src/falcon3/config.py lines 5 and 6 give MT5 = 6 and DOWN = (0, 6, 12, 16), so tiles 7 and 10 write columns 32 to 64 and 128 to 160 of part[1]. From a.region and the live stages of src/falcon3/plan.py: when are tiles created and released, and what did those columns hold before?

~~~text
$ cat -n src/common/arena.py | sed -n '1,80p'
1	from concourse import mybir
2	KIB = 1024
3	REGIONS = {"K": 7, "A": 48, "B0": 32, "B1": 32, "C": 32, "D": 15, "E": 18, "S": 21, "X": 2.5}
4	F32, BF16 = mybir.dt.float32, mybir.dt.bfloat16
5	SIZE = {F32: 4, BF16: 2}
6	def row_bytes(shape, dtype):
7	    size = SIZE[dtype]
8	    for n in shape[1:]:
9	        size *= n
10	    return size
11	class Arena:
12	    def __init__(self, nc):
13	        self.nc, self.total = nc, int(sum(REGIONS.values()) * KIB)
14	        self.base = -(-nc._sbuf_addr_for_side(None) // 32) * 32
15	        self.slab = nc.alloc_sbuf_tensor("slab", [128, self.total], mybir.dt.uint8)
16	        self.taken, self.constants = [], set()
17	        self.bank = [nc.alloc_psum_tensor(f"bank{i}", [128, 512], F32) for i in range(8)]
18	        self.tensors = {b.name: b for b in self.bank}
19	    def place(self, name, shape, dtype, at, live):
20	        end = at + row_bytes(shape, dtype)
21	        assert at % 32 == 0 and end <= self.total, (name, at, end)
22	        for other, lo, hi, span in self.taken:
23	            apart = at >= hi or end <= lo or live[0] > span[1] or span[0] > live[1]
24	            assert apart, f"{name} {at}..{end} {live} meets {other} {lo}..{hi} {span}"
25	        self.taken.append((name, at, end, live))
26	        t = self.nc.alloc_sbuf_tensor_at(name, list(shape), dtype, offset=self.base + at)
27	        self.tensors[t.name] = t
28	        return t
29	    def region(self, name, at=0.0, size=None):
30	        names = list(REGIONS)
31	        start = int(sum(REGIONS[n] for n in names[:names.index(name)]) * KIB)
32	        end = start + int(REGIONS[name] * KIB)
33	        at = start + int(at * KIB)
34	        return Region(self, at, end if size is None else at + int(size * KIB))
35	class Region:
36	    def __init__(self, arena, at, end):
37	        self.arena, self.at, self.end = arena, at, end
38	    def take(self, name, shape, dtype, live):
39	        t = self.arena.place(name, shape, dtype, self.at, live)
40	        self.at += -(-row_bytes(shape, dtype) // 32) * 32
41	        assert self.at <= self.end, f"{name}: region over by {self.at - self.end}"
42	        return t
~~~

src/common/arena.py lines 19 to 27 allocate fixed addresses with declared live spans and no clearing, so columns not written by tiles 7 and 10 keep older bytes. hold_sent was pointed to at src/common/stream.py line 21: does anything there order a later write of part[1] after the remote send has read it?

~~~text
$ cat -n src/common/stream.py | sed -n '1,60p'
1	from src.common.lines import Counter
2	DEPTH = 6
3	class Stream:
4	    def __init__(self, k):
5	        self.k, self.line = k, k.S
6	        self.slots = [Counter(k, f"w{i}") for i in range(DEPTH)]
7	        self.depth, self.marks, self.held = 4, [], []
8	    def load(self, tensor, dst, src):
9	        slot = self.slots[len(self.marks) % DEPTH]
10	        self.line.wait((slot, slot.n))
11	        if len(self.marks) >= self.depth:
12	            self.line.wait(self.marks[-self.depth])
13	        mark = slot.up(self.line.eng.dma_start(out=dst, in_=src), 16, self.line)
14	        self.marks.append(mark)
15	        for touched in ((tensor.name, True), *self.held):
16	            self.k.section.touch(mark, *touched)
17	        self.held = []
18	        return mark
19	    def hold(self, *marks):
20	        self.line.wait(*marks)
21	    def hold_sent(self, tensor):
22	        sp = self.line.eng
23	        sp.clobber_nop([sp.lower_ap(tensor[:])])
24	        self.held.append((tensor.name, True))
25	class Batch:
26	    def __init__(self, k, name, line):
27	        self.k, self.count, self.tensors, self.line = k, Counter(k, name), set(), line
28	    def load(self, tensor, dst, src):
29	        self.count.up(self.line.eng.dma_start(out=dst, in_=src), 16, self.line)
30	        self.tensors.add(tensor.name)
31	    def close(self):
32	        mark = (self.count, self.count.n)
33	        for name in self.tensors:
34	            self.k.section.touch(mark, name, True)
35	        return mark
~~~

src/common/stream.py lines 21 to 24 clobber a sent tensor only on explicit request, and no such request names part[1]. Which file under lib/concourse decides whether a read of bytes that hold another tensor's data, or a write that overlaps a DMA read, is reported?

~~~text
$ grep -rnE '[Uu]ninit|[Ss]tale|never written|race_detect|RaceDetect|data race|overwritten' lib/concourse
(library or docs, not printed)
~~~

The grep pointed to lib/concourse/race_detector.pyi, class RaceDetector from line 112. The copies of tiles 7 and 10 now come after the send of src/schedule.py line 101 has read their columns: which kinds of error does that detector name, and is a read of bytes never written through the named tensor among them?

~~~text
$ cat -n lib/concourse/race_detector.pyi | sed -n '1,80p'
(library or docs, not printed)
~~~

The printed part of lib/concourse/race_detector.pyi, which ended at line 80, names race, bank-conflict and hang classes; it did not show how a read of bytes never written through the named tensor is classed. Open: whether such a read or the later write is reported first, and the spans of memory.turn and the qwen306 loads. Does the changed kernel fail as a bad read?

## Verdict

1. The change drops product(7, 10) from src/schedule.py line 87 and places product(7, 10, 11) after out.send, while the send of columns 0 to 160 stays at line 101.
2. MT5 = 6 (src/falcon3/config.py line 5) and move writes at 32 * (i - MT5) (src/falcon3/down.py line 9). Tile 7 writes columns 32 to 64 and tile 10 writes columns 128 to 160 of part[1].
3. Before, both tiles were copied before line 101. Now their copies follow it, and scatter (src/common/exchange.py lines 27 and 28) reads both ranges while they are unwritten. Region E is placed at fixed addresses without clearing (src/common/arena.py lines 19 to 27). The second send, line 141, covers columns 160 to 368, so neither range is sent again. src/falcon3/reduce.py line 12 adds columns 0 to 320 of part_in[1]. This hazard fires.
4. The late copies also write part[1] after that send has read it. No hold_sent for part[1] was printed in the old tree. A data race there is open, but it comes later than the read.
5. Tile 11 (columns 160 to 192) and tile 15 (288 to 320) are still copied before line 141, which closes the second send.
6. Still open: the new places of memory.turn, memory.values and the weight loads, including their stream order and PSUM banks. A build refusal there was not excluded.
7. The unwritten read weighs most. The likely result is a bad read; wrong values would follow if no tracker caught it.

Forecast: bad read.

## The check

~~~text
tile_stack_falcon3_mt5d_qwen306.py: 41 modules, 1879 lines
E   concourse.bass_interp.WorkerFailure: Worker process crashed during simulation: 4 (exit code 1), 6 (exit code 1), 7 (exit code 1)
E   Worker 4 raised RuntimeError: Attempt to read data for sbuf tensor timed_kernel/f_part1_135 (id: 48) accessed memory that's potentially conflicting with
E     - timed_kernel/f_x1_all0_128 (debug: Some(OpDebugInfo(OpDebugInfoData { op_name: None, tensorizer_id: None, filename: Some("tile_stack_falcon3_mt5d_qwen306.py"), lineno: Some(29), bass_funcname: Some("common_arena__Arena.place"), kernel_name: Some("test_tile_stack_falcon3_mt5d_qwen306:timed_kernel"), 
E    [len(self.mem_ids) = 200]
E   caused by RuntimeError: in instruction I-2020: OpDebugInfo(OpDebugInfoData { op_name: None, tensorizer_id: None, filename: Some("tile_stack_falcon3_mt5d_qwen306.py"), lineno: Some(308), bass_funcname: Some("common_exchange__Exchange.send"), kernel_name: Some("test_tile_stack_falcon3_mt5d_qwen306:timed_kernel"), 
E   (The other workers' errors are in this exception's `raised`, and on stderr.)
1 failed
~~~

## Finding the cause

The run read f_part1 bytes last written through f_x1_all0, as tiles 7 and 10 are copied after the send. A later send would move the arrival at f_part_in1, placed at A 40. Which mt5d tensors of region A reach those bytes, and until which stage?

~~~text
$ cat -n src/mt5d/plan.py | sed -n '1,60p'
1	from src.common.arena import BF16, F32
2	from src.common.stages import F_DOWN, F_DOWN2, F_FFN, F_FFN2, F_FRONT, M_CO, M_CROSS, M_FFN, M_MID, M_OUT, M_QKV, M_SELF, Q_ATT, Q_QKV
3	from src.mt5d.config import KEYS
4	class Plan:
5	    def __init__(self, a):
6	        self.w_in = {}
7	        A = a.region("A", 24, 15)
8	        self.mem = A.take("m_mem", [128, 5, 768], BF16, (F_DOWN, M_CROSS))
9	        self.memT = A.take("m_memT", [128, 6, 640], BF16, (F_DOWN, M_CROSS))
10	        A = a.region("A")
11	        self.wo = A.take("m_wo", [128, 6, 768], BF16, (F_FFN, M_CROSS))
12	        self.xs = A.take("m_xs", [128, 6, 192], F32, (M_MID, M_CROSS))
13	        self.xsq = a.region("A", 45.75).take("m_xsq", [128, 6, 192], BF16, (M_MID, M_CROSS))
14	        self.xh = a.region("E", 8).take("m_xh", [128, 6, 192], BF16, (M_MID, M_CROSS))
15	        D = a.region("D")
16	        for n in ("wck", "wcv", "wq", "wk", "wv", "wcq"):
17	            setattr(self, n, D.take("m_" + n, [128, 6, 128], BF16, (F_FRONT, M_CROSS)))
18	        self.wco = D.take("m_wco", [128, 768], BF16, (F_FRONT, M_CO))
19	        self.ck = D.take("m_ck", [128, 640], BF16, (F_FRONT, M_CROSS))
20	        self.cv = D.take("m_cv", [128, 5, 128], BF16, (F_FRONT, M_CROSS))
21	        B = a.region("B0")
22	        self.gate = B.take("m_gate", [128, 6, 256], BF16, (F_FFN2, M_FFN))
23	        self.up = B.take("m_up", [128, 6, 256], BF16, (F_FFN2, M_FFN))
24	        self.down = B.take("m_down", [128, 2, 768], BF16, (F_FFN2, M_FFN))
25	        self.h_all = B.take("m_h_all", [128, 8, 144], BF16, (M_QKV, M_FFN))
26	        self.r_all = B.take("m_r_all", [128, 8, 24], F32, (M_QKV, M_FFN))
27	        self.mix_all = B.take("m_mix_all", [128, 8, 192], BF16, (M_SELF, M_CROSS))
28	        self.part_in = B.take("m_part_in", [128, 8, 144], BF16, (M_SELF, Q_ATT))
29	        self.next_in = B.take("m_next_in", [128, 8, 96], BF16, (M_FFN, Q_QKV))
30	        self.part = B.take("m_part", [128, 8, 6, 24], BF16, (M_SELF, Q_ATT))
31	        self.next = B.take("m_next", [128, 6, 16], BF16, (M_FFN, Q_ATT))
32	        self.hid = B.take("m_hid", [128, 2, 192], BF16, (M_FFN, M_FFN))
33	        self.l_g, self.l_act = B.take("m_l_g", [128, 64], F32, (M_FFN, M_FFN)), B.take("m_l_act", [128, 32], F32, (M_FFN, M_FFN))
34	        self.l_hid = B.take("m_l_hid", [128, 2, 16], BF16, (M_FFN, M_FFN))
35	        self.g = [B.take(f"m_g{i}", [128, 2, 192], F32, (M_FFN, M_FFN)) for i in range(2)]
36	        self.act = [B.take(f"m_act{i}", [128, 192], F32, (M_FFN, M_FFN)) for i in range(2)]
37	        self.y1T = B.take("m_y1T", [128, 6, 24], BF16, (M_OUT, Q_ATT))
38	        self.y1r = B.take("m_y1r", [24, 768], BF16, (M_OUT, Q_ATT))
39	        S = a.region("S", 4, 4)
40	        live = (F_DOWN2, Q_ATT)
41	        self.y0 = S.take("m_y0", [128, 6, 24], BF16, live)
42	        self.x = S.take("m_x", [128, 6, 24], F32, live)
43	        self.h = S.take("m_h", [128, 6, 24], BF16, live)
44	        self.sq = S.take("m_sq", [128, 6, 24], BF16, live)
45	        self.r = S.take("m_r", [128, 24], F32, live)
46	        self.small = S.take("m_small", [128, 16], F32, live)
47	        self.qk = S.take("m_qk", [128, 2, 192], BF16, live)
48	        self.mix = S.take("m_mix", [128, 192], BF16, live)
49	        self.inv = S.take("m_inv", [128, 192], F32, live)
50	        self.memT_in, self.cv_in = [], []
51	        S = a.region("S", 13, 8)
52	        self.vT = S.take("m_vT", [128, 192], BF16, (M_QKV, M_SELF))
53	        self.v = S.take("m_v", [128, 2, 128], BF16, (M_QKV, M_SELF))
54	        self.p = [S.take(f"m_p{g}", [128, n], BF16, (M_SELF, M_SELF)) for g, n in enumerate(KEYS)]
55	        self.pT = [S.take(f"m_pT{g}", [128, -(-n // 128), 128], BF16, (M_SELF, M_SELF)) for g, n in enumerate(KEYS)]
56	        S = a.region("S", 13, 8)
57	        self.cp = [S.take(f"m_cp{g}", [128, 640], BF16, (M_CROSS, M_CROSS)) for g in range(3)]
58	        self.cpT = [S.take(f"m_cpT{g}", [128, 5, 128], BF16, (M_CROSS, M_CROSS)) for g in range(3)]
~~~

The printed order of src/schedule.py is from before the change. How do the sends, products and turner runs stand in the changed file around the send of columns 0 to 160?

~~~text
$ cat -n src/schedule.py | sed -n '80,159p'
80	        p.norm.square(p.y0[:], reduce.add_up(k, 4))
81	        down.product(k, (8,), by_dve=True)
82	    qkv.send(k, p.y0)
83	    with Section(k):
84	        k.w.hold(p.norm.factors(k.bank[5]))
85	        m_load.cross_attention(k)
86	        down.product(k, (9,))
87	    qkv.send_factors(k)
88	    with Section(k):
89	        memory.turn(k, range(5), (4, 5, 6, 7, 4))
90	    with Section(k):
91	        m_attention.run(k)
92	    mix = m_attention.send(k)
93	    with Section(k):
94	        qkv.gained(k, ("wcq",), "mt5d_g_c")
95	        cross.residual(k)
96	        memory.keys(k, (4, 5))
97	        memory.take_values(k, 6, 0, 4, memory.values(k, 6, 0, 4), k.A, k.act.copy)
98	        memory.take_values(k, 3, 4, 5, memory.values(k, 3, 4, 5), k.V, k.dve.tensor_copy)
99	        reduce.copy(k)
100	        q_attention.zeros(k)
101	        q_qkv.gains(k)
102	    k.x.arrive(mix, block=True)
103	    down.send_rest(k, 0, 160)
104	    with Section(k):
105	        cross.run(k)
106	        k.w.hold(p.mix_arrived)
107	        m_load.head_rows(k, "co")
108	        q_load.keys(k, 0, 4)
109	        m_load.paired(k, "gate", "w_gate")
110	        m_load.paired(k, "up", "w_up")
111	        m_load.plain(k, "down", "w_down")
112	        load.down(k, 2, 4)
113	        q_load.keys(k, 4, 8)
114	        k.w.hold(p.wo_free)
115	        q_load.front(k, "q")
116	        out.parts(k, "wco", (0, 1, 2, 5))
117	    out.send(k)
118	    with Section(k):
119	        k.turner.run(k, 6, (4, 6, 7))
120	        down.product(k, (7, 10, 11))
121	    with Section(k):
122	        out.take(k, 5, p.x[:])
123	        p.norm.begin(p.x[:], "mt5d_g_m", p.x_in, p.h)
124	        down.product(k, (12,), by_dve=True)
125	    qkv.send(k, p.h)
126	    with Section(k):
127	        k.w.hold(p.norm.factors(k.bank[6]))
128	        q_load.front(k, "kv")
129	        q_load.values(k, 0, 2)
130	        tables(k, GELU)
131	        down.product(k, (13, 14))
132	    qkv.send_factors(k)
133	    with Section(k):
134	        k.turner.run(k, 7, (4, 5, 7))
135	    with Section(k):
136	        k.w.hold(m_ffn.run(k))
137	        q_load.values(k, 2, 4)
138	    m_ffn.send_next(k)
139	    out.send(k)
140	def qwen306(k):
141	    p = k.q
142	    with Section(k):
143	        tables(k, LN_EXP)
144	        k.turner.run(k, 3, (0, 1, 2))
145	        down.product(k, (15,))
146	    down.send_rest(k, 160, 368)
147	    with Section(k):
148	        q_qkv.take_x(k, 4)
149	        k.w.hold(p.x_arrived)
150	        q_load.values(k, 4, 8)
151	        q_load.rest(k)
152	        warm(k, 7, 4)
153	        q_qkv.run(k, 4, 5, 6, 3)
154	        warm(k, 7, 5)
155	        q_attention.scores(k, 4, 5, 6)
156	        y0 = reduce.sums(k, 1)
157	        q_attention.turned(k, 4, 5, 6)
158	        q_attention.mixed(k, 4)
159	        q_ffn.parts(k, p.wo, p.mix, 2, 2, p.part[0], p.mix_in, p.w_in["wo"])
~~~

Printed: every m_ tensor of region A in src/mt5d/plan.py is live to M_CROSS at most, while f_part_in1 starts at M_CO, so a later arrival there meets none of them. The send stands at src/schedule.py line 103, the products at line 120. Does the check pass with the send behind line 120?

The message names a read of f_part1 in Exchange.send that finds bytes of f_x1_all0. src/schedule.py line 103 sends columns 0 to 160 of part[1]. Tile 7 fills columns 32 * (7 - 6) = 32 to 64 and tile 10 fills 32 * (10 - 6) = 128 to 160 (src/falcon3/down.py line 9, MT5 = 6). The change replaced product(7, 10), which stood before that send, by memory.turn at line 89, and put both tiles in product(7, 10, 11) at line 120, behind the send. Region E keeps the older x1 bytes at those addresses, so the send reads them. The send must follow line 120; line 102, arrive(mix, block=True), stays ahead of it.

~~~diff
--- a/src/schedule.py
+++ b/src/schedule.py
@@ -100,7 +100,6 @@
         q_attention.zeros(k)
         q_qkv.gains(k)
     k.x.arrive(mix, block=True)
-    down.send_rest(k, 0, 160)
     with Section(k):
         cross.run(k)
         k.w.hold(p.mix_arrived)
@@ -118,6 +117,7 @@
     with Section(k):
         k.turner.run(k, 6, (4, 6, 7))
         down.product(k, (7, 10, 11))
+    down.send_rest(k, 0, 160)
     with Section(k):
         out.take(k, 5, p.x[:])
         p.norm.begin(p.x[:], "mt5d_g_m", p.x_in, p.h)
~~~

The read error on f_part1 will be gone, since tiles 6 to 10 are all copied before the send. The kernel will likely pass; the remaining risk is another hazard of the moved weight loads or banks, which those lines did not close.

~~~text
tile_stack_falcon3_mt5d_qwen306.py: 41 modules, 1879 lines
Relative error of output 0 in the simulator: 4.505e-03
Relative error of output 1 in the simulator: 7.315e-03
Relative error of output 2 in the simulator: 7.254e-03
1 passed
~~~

» **Task details**
All lines of the entries above where "zeros" turns up should be reported.

» **Result of this task**
100	        q_attention.zeros(k)
         q_attention.zeros(k)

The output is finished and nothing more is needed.